- Problem to work on -
Would you retype the listing below exactly as given?
====== Input material ======
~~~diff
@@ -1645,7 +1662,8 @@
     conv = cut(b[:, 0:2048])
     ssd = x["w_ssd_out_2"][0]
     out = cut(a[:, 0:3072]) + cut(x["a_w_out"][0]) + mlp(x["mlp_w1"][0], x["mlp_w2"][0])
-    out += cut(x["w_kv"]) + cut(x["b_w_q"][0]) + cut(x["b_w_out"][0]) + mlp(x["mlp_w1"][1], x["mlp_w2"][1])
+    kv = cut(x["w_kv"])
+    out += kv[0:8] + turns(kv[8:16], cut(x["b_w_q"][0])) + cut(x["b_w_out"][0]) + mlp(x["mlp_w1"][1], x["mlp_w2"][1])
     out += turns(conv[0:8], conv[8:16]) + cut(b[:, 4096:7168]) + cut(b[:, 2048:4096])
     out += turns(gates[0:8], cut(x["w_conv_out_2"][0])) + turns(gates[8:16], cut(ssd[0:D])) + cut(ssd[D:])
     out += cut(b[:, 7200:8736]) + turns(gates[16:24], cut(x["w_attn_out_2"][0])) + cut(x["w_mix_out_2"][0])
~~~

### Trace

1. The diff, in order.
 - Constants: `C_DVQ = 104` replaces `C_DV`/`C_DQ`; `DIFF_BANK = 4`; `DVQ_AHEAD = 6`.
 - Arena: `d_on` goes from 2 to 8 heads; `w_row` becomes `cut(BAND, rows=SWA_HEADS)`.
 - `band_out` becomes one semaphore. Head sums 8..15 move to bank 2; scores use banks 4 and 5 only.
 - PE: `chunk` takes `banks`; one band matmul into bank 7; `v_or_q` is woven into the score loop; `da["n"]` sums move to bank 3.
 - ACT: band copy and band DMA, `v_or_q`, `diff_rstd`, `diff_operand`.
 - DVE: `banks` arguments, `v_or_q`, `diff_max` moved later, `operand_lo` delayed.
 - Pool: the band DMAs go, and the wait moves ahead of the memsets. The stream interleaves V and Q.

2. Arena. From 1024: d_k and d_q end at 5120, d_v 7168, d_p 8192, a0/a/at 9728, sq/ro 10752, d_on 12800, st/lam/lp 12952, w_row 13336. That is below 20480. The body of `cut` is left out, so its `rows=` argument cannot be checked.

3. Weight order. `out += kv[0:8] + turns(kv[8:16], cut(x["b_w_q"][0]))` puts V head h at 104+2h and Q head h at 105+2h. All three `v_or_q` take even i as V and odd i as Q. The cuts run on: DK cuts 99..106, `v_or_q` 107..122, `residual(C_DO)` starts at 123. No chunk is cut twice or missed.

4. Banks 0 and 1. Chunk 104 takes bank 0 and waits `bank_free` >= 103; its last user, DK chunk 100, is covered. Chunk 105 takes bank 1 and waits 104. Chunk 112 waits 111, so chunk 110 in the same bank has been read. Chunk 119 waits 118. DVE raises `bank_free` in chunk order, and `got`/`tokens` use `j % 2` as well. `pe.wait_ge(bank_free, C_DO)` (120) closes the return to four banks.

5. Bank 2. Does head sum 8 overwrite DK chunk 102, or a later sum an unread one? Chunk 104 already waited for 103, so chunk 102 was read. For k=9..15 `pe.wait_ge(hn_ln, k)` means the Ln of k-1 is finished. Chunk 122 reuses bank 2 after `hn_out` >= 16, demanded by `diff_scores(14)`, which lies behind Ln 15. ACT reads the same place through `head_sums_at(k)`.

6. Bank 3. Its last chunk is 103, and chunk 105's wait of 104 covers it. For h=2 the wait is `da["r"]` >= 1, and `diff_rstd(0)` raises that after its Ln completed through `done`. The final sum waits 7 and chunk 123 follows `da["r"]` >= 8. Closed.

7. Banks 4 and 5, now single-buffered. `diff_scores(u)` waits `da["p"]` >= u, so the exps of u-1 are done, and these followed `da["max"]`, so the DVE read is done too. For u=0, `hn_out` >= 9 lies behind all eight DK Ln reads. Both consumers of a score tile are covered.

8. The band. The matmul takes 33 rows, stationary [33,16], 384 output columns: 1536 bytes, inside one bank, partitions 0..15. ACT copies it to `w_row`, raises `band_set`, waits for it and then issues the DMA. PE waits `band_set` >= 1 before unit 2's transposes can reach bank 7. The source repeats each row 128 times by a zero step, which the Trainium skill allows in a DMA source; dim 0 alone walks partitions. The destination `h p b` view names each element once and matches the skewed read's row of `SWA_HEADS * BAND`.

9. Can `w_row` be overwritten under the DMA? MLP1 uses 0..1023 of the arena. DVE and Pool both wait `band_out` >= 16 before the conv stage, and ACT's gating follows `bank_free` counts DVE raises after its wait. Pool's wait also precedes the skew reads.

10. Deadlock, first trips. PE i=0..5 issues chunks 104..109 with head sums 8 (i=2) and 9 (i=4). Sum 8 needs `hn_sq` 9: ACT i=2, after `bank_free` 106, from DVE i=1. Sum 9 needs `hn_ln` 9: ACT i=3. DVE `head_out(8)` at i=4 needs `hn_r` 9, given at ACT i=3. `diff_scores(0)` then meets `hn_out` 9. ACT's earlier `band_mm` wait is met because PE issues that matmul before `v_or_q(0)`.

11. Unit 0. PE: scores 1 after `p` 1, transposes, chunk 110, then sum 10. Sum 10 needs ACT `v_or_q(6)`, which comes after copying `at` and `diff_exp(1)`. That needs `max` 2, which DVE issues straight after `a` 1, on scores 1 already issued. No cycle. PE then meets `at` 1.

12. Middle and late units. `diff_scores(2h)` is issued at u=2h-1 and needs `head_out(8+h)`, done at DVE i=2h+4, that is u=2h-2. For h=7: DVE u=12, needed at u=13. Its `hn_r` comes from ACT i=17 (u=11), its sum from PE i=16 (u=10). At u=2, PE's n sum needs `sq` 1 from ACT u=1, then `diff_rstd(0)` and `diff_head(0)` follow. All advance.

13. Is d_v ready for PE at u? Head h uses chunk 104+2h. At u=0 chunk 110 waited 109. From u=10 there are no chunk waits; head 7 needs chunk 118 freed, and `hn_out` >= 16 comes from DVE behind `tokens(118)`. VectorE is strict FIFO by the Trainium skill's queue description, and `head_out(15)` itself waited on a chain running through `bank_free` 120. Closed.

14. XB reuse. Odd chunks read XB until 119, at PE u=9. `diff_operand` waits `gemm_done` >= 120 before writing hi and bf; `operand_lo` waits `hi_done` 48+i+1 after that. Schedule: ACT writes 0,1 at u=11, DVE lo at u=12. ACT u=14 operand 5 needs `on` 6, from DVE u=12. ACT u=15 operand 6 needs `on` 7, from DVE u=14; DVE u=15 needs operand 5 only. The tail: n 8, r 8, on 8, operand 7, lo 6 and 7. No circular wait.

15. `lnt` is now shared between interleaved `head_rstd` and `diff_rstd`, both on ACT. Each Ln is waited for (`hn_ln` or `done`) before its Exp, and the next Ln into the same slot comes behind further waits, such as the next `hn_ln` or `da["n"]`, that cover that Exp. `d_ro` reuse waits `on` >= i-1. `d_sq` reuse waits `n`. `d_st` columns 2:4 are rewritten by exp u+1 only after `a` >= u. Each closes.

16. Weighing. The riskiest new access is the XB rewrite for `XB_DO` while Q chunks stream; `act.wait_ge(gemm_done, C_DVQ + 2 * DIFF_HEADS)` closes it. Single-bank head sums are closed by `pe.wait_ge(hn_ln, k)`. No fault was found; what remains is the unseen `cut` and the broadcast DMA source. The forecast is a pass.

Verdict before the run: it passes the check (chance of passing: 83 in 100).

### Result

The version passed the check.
======
- Output of the task -
~~~diff
@@ -1645,7 +1662,8 @@
     conv = cut(b[:, 0:2048])
     ssd = x["w_ssd_out_2"][0]
     out = cut(a[:, 0:3072]) + cut(x["a_w_out"][0]) + mlp(x["mlp_w1"][0], x["mlp_w2"][0])
-    out += cut(x["w_kv"]) + cut(x["b_w_q"][0]) + cut(x["b_w_out"][0]) + mlp(x["mlp_w1"][1], x["mlp_w2"][1])
+    kv = cut(x["w_kv"])
+    out += kv[0:8] + turns(kv[8:16], cut(x["b_w_q"][0])) + cut(x["b_w_out"][0]) + mlp(x["mlp_w1"][1], x["mlp_w2"][1])
     out += turns(conv[0:8], conv[8:16]) + cut(b[:, 4096:7168]) + cut(b[:, 2048:4096])
     out += turns(gates[0:8], cut(x["w_conv_out_2"][0])) + turns(gates[8:16], cut(ssd[0:D])) + cut(ssd[D:])
     out += cut(b[:, 7200:8736]) + turns(gates[16:24], cut(x["w_attn_out_2"][0])) + cut(x["w_mix_out_2"][0])
~~~

### Trace

1. The diff, in order.
 - Constants: `C_DVQ = 104` replaces `C_DV`/`C_DQ`; `DIFF_BANK = 4`; `DVQ_AHEAD = 6`.
 - Arena: `d_on` goes from 2 to 8 heads; `w_row` becomes `cut(BAND, rows=SWA_HEADS)`.
 - `band_out` becomes one semaphore. Head sums 8..15 move to bank 2; scores use banks 4 and 5 only.
 - PE: `chunk` takes `banks`; one band matmul into bank 7; `v_or_q` is woven into the score loop; `da["n"]` sums move to bank 3.
 - ACT: band copy and band DMA, `v_or_q`, `diff_rstd`, `diff_operand`.
 - DVE: `banks` arguments, `v_or_q`, `diff_max` moved later, `operand_lo` delayed.
 - Pool: the band DMAs go, and the wait moves ahead of the memsets. The stream interleaves V and Q.

2. Arena. From 1024: d_k and d_q end at 5120, d_v 7168, d_p 8192, a0/a/at 9728, sq/ro 10752, d_on 12800, st/lam/lp 12952, w_row 13336. That is below 20480. The body of `cut` is left out, so its `rows=` argument cannot be checked.

3. Weight order. `out += kv[0:8] + turns(kv[8:16], cut(x["b_w_q"][0]))` puts V head h at 104+2h and Q head h at 105+2h. All three `v_or_q` take even i as V and odd i as Q. The cuts run on: DK cuts 99..106, `v_or_q` 107..122, `residual(C_DO)` starts at 123. No chunk is cut twice or missed.

4. Banks 0 and 1. Chunk 104 takes bank 0 and waits `bank_free` >= 103; its last user, DK chunk 100, is covered. Chunk 105 takes bank 1 and waits 104. Chunk 112 waits 111, so chunk 110 in the same bank has been read. Chunk 119 waits 118. DVE raises `bank_free` in chunk order, and `got`/`tokens` use `j % 2` as well. `pe.wait_ge(bank_free, C_DO)` (120) closes the return to four banks.

5. Bank 2. Does head sum 8 overwrite DK chunk 102, or a later sum an unread one? Chunk 104 already waited for 103, so chunk 102 was read. For k=9..15 `pe.wait_ge(hn_ln, k)` means the Ln of k-1 is finished. Chunk 122 reuses bank 2 after `hn_out` >= 16, demanded by `diff_scores(14)`, which lies behind Ln 15. ACT reads the same place through `head_sums_at(k)`.

6. Bank 3. Its last chunk is 103, and chunk 105's wait of 104 covers it. For h=2 the wait is `da["r"]` >= 1, and `diff_rstd(0)` raises that after its Ln completed through `done`. The final sum waits 7 and chunk 123 follows `da["r"]` >= 8. Closed.

7. Banks 4 and 5, now single-buffered. `diff_scores(u)` waits `da["p"]` >= u, so the exps of u-1 are done, and these followed `da["max"]`, so the DVE read is done too. For u=0, `hn_out` >= 9 lies behind all eight DK Ln reads. Both consumers of a score tile are covered.

8. The band. The matmul takes 33 rows, stationary [33,16], 384 output columns: 1536 bytes, inside one bank, partitions 0..15. ACT copies it to `w_row`, raises `band_set`, waits for it and then issues the DMA. PE waits `band_set` >= 1 before unit 2's transposes can reach bank 7. The source repeats each row 128 times by a zero step, which the Trainium skill allows in a DMA source; dim 0 alone walks partitions. The destination `h p b` view names each element once and matches the skewed read's row of `SWA_HEADS * BAND`.

9. Can `w_row` be overwritten under the DMA? MLP1 uses 0..1023 of the arena. DVE and Pool both wait `band_out` >= 16 before the conv stage, and ACT's gating follows `bank_free` counts DVE raises after its wait. Pool's wait also precedes the skew reads.

10. Deadlock, first trips. PE i=0..5 issues chunks 104..109 with head sums 8 (i=2) and 9 (i=4). Sum 8 needs `hn_sq` 9: ACT i=2, after `bank_free` 106, from DVE i=1. Sum 9 needs `hn_ln` 9: ACT i=3. DVE `head_out(8)` at i=4 needs `hn_r` 9, given at ACT i=3. `diff_scores(0)` then meets `hn_out` 9. ACT's earlier `band_mm` wait is met because PE issues that matmul before `v_or_q(0)`.

11. Unit 0. PE: scores 1 after `p` 1, transposes, chunk 110, then sum 10. Sum 10 needs ACT `v_or_q(6)`, which comes after copying `at` and `diff_exp(1)`. That needs `max` 2, which DVE issues straight after `a` 1, on scores 1 already issued. No cycle. PE then meets `at` 1.

12. Middle and late units. `diff_scores(2h)` is issued at u=2h-1 and needs `head_out(8+h)`, done at DVE i=2h+4, that is u=2h-2. For h=7: DVE u=12, needed at u=13. Its `hn_r` comes from ACT i=17 (u=11), its sum from PE i=16 (u=10). At u=2, PE's n sum needs `sq` 1 from ACT u=1, then `diff_rstd(0)` and `diff_head(0)` follow. All advance.

13. Is d_v ready for PE at u? Head h uses chunk 104+2h. At u=0 chunk 110 waited 109. From u=10 there are no chunk waits; head 7 needs chunk 118 freed, and `hn_out` >= 16 comes from DVE behind `tokens(118)`. VectorE is strict FIFO by the Trainium skill's queue description, and `head_out(15)` itself waited on a chain running through `bank_free` 120. Closed.

14. XB reuse. Odd chunks read XB until 119, at PE u=9. `diff_operand` waits `gemm_done` >= 120 before writing hi and bf; `operand_lo` waits `hi_done` 48+i+1 after that. Schedule: ACT writes 0,1 at u=11, DVE lo at u=12. ACT u=14 operand 5 needs `on` 6, from DVE u=12. ACT u=15 operand 6 needs `on` 7, from DVE u=14; DVE u=15 needs operand 5 only. The tail: n 8, r 8, on 8, operand 7, lo 6 and 7. No circular wait.

15. `lnt` is now shared between interleaved `head_rstd` and `diff_rstd`, both on ACT. Each Ln is waited for (`hn_ln` or `done`) before its Exp, and the next Ln into the same slot comes behind further waits, such as the next `hn_ln` or `da["n"]`, that cover that Exp. `d_ro` reuse waits `on` >= i-1. `d_sq` reuse waits `n`. `d_st` columns 2:4 are rewritten by exp u+1 only after `a` >= u. Each closes.

16. Weighing. The riskiest new access is the XB rewrite for `XB_DO` while Q chunks stream; `act.wait_ge(gemm_done, C_DVQ + 2 * DIFF_HEADS)` closes it. Single-bank head sums are closed by `pe.wait_ge(hn_ln, k)`. No fault was found; what remains is the unseen `cut` and the broadcast DMA source. The forecast is a pass.

Verdict before the run: it passes the check (chance of passing: 83 in 100).

### Result

The version passed the check.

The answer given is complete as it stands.